### Work item
How many lines in the records below contain the word "three"? Reply with that number only.

### Data excerpts
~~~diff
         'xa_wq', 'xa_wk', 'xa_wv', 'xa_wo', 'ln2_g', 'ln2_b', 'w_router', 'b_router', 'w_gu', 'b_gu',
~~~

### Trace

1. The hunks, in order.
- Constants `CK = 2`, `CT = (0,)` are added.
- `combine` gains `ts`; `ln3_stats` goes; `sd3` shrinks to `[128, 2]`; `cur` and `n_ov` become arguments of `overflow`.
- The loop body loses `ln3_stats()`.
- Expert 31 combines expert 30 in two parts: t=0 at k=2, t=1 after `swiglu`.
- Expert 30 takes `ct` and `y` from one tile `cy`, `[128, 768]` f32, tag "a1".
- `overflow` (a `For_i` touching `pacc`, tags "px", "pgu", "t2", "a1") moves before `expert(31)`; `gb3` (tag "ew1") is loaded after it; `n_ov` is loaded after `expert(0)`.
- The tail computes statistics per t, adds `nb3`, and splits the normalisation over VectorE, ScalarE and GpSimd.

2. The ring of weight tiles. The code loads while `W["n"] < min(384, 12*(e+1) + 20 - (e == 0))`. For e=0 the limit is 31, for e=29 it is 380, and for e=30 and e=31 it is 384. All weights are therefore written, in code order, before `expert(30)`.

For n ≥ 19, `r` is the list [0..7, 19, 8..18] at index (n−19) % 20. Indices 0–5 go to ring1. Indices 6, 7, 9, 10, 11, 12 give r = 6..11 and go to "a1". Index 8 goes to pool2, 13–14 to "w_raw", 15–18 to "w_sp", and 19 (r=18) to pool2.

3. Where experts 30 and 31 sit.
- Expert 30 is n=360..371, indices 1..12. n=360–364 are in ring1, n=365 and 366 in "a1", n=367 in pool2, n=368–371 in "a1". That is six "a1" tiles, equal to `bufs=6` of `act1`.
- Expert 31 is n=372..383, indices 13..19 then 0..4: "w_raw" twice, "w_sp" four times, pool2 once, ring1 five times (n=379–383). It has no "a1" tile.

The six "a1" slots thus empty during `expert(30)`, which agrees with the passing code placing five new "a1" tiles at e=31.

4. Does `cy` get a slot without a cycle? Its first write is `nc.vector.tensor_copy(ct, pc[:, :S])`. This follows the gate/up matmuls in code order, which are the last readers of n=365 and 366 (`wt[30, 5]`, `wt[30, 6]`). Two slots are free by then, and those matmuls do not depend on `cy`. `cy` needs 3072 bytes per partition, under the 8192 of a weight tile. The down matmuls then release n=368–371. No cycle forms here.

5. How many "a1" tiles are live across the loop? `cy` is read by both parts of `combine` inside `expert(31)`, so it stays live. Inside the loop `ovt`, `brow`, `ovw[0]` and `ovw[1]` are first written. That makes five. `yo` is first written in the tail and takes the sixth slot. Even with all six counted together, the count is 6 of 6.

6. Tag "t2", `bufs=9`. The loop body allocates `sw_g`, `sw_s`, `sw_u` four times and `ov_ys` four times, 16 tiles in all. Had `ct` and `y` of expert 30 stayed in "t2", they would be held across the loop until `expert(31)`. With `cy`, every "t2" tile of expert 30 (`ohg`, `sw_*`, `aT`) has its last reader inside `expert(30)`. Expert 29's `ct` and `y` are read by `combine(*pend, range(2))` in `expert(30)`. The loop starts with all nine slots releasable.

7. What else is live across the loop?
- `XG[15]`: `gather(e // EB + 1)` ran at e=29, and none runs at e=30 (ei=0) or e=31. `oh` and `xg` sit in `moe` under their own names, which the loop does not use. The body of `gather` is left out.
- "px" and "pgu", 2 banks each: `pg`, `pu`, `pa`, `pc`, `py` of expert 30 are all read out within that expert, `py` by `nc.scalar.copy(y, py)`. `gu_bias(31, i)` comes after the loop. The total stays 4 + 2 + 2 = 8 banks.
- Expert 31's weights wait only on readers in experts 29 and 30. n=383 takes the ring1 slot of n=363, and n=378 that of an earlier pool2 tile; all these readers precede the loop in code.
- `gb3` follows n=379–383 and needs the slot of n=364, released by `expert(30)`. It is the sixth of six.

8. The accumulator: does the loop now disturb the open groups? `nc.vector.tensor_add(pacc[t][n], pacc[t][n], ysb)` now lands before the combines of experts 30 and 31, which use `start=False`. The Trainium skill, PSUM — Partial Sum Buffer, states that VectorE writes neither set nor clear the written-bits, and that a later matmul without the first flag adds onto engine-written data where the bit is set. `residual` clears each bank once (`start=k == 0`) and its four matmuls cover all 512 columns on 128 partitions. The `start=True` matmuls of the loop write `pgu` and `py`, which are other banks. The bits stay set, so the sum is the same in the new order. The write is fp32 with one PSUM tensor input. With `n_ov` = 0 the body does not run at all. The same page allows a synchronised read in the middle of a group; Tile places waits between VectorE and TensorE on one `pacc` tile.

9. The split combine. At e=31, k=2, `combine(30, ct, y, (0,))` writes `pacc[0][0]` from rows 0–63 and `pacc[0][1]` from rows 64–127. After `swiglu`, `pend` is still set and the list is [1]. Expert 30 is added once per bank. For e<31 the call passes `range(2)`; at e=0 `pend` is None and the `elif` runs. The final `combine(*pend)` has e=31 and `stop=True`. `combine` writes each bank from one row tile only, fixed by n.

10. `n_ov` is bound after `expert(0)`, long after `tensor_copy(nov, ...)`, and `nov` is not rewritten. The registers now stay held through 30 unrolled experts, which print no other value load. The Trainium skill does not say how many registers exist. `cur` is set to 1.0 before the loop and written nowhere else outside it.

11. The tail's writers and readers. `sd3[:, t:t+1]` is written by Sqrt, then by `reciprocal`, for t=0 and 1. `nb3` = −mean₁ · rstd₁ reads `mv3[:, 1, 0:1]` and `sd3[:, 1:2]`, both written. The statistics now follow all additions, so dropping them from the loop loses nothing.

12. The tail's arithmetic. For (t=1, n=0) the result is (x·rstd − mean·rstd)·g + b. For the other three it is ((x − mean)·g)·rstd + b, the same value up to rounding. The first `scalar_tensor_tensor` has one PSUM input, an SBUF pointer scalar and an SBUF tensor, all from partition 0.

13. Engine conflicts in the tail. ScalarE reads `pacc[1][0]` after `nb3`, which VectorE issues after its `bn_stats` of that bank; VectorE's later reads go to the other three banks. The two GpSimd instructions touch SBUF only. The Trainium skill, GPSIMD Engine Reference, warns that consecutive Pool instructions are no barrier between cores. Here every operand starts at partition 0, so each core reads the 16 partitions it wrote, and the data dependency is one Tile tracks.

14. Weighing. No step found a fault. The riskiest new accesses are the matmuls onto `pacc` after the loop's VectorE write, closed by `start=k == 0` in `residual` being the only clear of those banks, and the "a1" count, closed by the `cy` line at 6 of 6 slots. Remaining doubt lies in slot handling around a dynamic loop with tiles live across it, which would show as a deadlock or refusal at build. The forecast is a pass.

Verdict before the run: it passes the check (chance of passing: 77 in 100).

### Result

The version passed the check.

### Problem solution
2